> _What the task requires_:
The answer must be a single number: how many lines of the records below contain "bounds".

> _Listed entries_:

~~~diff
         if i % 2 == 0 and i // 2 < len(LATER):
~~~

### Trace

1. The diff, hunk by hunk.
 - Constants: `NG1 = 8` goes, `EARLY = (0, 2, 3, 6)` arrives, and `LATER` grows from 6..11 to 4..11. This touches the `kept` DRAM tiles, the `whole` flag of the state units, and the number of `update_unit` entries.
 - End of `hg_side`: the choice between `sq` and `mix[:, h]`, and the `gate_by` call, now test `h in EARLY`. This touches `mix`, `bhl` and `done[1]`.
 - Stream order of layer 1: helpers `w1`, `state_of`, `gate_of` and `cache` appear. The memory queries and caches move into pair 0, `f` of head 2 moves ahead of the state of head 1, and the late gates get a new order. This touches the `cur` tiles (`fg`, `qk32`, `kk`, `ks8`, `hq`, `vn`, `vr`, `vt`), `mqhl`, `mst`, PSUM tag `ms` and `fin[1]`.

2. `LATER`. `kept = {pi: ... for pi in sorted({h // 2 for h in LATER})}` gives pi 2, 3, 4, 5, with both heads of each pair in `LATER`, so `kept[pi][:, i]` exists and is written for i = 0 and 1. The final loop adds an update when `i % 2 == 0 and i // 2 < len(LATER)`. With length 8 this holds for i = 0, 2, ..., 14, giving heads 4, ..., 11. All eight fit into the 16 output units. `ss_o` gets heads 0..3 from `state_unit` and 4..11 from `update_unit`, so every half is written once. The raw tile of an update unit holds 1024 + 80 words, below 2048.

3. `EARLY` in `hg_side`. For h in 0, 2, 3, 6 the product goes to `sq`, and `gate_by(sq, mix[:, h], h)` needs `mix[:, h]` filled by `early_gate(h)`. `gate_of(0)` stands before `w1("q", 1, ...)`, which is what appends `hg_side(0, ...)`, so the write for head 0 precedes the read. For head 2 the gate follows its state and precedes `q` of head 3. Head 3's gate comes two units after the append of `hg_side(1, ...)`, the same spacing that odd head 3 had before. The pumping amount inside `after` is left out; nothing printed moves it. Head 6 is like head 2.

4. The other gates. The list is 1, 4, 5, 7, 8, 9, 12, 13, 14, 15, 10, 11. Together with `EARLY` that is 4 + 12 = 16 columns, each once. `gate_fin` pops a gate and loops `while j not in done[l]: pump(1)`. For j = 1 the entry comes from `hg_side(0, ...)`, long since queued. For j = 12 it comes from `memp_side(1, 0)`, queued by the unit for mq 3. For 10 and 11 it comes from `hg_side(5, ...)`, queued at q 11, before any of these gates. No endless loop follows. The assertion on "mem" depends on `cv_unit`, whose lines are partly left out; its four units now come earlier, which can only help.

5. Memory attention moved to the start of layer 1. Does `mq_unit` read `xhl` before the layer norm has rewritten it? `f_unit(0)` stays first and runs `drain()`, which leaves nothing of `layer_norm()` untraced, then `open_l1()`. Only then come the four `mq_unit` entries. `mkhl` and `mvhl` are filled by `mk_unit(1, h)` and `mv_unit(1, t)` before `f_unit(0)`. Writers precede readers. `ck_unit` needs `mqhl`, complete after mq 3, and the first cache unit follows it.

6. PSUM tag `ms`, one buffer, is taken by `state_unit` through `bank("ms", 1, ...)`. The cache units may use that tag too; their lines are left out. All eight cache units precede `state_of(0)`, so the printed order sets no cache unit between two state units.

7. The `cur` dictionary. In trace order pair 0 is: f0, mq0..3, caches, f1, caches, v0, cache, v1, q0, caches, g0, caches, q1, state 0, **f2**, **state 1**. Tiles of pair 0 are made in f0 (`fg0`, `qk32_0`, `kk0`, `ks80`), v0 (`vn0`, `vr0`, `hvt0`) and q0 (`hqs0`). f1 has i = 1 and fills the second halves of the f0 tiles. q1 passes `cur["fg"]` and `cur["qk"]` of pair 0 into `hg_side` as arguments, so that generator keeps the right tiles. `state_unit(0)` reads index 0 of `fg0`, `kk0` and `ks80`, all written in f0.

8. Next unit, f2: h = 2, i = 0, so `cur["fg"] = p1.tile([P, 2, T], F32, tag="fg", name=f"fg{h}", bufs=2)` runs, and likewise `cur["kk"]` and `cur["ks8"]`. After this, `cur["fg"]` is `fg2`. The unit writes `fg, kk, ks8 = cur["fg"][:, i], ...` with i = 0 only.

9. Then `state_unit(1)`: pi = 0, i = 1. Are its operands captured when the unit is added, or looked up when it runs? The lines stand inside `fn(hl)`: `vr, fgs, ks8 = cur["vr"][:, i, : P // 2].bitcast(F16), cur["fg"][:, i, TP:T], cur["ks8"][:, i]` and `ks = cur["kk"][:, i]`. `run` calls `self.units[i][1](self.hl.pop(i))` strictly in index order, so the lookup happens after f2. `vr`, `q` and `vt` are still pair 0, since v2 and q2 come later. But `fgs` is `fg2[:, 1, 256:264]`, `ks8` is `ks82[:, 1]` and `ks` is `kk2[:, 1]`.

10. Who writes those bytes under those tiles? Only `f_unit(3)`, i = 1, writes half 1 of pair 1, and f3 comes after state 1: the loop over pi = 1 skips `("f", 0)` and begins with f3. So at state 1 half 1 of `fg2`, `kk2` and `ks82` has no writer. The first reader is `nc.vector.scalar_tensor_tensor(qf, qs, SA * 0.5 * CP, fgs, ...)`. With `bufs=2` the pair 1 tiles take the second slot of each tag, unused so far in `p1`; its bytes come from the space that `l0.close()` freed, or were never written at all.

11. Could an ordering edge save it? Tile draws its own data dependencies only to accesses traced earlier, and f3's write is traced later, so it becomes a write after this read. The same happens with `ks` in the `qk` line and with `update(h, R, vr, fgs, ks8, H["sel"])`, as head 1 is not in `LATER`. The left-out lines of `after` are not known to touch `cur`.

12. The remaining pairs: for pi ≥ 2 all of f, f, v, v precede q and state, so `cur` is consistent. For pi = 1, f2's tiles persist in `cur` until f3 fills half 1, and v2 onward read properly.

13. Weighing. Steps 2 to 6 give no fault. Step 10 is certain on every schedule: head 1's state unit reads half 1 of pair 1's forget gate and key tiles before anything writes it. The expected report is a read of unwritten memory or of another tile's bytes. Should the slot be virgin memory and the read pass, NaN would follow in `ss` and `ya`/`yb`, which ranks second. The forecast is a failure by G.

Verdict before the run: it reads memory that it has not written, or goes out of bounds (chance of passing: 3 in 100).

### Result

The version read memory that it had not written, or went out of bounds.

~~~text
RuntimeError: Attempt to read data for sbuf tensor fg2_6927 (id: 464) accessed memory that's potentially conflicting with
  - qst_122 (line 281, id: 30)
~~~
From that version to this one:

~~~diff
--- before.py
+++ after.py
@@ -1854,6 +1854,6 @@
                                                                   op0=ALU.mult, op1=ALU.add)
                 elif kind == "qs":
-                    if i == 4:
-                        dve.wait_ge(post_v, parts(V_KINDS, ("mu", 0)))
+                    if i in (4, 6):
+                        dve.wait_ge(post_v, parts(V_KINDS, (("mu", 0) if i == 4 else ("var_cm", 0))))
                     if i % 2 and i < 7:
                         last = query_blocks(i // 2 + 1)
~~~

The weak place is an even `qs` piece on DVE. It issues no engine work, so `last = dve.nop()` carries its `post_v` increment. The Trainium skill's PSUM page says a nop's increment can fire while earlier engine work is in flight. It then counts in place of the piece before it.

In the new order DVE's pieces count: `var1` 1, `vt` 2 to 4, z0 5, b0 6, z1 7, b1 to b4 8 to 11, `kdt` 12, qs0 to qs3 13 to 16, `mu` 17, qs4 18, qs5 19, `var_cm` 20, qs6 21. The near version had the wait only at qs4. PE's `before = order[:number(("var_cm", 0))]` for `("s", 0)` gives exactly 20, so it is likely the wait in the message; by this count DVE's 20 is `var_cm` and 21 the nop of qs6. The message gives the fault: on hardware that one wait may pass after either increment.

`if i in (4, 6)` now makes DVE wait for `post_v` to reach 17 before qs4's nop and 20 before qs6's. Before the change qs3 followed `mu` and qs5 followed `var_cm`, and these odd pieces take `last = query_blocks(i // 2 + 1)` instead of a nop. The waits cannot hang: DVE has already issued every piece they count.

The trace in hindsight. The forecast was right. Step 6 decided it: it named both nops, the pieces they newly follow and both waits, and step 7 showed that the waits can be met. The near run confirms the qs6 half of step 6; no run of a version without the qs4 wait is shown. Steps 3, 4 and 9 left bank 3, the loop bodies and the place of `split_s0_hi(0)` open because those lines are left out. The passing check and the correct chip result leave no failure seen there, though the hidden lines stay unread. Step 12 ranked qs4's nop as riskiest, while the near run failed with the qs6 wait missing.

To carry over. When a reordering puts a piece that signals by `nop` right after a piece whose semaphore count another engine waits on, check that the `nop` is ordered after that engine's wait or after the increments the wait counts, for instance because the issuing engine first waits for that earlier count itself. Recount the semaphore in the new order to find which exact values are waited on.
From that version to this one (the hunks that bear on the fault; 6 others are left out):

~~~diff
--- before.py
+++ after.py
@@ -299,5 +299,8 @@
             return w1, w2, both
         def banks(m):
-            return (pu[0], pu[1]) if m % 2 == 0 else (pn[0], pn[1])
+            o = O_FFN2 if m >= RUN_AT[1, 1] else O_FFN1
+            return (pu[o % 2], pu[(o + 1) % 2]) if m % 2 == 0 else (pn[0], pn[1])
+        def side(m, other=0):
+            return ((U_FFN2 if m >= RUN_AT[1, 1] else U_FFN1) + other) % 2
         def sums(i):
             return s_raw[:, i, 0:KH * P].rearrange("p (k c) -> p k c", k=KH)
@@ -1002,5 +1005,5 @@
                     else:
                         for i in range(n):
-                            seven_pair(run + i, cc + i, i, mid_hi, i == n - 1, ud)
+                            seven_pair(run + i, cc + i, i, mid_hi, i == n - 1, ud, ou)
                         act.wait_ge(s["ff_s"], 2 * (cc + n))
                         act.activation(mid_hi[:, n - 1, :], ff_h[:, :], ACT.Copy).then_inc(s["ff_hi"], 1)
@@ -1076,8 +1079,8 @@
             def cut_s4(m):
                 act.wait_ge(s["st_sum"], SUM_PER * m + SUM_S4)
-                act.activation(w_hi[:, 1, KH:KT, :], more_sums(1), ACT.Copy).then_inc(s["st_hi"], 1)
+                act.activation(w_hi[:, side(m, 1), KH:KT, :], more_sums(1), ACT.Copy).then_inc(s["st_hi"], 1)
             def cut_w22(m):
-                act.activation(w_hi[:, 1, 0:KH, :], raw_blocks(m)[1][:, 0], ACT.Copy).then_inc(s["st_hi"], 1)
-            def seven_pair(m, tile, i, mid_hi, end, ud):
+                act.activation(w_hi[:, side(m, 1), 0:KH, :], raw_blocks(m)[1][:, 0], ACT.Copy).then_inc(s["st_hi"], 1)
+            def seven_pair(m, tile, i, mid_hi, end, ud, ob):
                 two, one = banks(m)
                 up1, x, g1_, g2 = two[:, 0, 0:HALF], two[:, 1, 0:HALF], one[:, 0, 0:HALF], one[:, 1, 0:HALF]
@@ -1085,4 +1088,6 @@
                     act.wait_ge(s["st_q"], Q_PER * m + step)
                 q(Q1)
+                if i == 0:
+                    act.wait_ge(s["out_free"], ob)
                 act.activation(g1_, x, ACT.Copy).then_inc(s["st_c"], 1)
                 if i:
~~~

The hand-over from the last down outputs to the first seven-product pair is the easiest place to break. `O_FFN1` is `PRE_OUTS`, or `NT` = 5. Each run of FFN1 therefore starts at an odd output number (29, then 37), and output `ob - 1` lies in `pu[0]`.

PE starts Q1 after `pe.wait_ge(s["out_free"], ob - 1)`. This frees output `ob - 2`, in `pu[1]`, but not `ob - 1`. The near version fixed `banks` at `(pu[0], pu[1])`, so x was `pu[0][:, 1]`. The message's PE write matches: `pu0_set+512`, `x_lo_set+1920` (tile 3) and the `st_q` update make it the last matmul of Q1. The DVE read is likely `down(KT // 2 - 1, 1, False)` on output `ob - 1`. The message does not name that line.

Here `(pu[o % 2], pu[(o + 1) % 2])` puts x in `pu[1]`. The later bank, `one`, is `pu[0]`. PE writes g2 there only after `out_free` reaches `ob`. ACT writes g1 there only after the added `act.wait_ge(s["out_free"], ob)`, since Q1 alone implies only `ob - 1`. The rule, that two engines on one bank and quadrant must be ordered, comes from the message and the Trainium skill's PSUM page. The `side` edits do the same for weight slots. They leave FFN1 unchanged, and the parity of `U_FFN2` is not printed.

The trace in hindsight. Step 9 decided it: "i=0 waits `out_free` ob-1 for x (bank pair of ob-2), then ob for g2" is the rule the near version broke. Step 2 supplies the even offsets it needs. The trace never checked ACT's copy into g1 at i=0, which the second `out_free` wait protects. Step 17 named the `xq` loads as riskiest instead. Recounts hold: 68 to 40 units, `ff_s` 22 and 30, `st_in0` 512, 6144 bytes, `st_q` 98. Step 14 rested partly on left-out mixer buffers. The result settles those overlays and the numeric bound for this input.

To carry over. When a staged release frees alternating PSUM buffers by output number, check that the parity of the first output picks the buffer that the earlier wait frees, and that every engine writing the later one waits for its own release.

> _Solved exercise_:
2